▸ **To do**
Report how many lines of the data contain the string "units". Add nothing.

▸ **Collection entries**
------------------------------------------------------------

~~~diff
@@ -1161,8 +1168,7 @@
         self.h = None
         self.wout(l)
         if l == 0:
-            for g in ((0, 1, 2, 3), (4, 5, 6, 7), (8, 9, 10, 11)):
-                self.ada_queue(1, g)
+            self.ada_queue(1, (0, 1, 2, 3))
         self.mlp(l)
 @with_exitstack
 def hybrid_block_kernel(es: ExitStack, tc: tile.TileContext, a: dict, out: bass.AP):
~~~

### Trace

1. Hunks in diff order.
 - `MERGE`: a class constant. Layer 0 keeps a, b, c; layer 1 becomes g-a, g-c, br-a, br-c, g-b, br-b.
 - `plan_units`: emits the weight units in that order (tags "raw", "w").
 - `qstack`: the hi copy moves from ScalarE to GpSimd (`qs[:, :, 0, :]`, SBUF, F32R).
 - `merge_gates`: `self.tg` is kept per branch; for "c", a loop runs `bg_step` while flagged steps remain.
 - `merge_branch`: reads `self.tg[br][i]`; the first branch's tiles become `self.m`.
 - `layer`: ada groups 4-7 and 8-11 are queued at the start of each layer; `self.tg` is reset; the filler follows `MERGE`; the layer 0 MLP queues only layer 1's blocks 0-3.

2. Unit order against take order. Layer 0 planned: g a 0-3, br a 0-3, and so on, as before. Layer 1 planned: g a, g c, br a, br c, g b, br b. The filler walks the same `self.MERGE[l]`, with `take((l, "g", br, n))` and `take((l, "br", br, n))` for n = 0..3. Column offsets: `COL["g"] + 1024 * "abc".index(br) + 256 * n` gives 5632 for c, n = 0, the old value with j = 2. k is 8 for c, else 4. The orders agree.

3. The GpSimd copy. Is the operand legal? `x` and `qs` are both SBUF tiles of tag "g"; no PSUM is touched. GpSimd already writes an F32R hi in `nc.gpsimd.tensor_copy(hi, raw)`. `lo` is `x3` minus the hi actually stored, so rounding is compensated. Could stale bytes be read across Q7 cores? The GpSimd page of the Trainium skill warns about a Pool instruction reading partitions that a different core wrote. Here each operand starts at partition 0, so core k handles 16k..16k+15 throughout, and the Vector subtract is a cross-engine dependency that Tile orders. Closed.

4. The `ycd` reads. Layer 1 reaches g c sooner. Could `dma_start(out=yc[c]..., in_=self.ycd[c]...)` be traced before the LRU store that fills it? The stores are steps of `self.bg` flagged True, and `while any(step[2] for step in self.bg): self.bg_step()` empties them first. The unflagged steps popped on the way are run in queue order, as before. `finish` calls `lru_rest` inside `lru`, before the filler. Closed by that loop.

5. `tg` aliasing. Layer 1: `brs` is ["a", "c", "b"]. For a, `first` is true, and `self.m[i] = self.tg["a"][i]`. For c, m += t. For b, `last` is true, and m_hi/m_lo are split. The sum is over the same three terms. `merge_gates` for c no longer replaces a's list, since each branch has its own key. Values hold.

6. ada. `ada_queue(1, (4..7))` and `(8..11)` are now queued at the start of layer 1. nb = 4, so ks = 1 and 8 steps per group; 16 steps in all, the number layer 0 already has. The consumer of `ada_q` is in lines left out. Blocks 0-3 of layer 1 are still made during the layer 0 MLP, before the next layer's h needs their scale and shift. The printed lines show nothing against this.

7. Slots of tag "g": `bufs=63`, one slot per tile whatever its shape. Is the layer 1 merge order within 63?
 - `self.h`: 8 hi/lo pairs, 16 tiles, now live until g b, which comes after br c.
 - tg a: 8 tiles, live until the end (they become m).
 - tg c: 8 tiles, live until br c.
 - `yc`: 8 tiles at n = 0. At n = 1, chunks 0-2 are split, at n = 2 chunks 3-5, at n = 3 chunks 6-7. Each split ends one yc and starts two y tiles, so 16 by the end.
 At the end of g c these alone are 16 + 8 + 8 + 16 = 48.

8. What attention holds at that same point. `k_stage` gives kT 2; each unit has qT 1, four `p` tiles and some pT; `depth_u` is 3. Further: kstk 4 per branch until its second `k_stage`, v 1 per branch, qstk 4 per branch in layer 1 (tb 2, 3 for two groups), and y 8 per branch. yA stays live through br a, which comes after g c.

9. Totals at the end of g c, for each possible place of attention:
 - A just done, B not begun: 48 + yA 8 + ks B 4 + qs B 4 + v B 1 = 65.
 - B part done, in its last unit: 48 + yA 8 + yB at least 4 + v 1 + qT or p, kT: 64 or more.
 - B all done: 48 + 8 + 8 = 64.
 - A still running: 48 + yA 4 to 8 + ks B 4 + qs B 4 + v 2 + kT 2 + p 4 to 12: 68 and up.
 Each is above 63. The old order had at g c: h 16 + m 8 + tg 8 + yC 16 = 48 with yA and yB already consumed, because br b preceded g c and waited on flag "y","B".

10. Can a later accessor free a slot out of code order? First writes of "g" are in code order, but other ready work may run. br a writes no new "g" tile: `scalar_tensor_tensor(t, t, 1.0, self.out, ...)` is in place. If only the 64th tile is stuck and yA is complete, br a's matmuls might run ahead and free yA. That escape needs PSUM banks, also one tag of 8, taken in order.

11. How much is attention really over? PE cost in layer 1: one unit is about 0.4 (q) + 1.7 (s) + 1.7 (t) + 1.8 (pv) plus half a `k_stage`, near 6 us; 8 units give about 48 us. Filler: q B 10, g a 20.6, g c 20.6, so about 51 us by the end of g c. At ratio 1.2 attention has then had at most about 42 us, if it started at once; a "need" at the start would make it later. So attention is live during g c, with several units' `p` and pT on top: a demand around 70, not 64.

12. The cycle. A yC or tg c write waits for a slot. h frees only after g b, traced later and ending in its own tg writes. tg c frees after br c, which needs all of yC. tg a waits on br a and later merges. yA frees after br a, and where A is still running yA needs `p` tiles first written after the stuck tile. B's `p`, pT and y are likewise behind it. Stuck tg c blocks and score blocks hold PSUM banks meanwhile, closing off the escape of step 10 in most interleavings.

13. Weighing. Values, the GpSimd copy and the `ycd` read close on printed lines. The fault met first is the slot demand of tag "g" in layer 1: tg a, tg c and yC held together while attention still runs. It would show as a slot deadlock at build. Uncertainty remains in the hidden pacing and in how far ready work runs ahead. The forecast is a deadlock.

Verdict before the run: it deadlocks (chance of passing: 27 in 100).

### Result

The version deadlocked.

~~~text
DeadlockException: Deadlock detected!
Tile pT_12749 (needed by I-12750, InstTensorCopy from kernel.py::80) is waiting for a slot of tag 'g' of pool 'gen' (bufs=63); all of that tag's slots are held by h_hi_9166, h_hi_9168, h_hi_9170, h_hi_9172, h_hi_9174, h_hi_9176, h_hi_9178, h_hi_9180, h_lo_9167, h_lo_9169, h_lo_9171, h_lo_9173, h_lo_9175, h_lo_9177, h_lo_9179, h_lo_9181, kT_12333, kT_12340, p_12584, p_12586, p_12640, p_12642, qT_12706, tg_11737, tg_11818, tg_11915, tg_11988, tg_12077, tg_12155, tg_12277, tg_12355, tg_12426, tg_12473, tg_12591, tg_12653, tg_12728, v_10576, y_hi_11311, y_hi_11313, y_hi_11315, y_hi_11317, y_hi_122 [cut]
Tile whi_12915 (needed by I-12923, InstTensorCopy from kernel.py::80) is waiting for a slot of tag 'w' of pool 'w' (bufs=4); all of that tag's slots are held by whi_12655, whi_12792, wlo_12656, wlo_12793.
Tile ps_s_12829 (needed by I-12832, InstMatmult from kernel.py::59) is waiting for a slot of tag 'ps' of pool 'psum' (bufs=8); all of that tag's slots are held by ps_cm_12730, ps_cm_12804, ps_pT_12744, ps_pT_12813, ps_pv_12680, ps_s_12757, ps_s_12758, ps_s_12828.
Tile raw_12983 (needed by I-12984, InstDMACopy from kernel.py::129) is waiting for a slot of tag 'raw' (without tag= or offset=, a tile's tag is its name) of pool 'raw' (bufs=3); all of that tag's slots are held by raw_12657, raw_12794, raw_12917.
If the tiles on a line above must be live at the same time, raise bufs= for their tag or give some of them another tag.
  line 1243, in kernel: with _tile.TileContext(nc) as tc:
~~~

------------------------------------------------------------

▸ **Task response**
2